• **PROBLEM DESCRIPTION**: Tally the lines containing "gpsimd" in this data. Respond with the tally alone.

○ ○ ○ ○

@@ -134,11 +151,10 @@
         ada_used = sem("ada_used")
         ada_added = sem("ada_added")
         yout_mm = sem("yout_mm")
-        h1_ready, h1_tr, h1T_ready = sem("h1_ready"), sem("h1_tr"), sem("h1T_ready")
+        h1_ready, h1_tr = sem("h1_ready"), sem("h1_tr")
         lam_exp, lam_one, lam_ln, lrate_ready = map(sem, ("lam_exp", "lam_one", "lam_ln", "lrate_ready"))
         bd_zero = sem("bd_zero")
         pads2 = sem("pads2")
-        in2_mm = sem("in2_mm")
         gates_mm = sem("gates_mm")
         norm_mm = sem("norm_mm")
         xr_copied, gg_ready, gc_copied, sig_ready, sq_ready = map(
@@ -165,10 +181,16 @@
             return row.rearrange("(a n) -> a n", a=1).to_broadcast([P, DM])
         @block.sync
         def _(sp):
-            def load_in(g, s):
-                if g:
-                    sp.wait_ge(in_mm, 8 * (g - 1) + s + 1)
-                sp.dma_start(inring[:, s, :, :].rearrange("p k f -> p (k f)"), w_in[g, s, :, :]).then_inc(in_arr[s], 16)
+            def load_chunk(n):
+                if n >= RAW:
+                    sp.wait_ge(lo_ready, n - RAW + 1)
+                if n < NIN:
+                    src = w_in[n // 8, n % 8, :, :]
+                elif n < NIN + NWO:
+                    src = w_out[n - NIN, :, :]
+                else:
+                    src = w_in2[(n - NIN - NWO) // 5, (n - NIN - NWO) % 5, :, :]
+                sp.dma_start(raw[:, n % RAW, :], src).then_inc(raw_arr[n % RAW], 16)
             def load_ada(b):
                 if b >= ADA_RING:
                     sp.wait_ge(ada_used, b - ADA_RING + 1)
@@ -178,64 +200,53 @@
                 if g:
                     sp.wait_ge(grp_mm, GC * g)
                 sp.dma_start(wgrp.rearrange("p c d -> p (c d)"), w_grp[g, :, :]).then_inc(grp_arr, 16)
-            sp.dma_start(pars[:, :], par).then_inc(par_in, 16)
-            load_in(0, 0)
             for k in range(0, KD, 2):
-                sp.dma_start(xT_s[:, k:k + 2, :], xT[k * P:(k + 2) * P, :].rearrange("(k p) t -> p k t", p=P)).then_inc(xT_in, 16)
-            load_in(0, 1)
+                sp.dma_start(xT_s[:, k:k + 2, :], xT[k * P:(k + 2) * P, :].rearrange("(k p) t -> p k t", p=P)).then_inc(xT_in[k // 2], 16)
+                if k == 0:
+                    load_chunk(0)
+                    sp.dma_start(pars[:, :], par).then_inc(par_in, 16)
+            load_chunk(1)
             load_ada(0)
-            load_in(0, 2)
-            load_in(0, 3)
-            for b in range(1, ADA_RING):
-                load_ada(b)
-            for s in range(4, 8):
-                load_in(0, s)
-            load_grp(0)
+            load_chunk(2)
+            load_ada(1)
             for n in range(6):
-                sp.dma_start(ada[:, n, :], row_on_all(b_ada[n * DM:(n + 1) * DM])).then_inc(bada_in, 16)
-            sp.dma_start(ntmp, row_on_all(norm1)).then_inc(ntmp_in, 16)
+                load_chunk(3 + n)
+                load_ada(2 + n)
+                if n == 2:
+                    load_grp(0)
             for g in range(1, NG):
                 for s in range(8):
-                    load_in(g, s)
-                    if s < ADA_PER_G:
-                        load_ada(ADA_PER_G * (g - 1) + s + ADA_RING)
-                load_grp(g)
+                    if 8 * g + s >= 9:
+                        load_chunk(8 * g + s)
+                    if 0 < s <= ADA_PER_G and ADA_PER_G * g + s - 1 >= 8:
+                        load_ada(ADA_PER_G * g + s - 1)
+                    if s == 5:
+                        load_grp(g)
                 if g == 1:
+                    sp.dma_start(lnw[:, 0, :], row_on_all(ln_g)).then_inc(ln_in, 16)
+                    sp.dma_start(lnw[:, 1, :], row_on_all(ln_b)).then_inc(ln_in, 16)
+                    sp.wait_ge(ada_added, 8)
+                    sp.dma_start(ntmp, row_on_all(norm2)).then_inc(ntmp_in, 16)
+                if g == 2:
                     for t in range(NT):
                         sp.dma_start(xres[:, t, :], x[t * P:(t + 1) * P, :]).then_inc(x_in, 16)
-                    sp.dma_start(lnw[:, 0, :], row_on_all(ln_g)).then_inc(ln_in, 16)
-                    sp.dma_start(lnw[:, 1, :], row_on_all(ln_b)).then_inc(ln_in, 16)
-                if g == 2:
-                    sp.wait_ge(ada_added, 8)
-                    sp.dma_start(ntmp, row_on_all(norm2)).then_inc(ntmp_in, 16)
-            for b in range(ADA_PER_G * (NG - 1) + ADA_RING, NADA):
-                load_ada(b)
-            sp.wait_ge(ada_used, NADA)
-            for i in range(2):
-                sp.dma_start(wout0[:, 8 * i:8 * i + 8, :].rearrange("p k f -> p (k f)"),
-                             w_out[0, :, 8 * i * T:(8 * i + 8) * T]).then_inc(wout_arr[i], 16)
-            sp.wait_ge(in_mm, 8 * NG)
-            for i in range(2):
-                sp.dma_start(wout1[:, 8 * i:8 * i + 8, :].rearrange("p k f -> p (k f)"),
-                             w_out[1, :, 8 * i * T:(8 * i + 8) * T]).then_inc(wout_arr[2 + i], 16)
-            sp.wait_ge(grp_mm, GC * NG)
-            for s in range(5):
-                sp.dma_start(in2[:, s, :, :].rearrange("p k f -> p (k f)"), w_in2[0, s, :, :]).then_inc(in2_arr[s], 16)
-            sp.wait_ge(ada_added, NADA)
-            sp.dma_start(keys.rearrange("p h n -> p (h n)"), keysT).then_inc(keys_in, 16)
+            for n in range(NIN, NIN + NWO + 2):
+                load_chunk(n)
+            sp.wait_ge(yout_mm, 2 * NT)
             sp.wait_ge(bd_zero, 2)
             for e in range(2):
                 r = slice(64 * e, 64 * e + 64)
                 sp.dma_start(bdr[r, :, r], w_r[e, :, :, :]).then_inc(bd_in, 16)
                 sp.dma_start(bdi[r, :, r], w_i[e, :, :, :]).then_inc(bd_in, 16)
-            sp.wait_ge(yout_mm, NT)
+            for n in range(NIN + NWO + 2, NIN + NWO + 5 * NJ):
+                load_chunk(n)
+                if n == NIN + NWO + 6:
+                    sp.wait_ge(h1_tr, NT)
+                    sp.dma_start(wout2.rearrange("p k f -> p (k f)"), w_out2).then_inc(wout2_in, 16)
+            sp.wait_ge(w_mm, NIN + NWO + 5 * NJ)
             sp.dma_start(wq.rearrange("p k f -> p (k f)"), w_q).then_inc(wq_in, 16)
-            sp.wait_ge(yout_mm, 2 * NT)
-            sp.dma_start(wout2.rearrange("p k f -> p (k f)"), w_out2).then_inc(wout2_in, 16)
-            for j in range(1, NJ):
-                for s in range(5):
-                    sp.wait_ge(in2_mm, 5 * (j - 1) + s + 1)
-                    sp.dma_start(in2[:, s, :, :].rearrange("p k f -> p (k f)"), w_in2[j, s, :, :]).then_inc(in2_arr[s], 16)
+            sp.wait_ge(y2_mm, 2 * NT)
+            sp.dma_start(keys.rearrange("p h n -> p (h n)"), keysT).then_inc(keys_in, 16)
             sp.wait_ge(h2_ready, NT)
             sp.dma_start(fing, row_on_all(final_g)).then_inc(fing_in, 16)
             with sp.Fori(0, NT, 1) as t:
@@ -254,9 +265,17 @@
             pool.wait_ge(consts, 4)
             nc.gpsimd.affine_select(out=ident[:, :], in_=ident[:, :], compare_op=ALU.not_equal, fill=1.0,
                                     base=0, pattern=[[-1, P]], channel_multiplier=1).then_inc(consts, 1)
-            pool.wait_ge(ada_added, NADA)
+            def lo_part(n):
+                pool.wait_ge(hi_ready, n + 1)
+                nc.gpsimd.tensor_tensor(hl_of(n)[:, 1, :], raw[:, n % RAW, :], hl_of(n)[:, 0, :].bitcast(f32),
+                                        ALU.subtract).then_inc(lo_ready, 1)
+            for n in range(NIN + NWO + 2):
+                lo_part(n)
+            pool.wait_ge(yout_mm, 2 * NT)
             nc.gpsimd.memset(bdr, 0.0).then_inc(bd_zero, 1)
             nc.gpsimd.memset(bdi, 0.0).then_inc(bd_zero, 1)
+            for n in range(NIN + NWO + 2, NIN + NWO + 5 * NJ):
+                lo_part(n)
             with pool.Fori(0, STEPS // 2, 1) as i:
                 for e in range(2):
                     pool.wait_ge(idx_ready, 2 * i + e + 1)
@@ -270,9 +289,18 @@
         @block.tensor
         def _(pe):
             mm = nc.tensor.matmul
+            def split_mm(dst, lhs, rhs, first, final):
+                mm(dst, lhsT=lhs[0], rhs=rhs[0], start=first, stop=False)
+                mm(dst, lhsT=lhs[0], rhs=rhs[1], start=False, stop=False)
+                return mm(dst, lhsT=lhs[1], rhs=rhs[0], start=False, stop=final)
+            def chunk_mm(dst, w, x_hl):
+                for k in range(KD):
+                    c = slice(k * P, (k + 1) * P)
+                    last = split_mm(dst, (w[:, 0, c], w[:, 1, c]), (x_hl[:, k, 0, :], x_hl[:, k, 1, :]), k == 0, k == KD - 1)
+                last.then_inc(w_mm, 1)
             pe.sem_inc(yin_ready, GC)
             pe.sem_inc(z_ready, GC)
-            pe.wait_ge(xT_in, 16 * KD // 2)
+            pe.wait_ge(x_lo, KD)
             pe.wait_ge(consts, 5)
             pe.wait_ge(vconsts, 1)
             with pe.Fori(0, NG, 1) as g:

○ ○ ○ ○

• **ANSWER TO THIS EXERCISE**: 4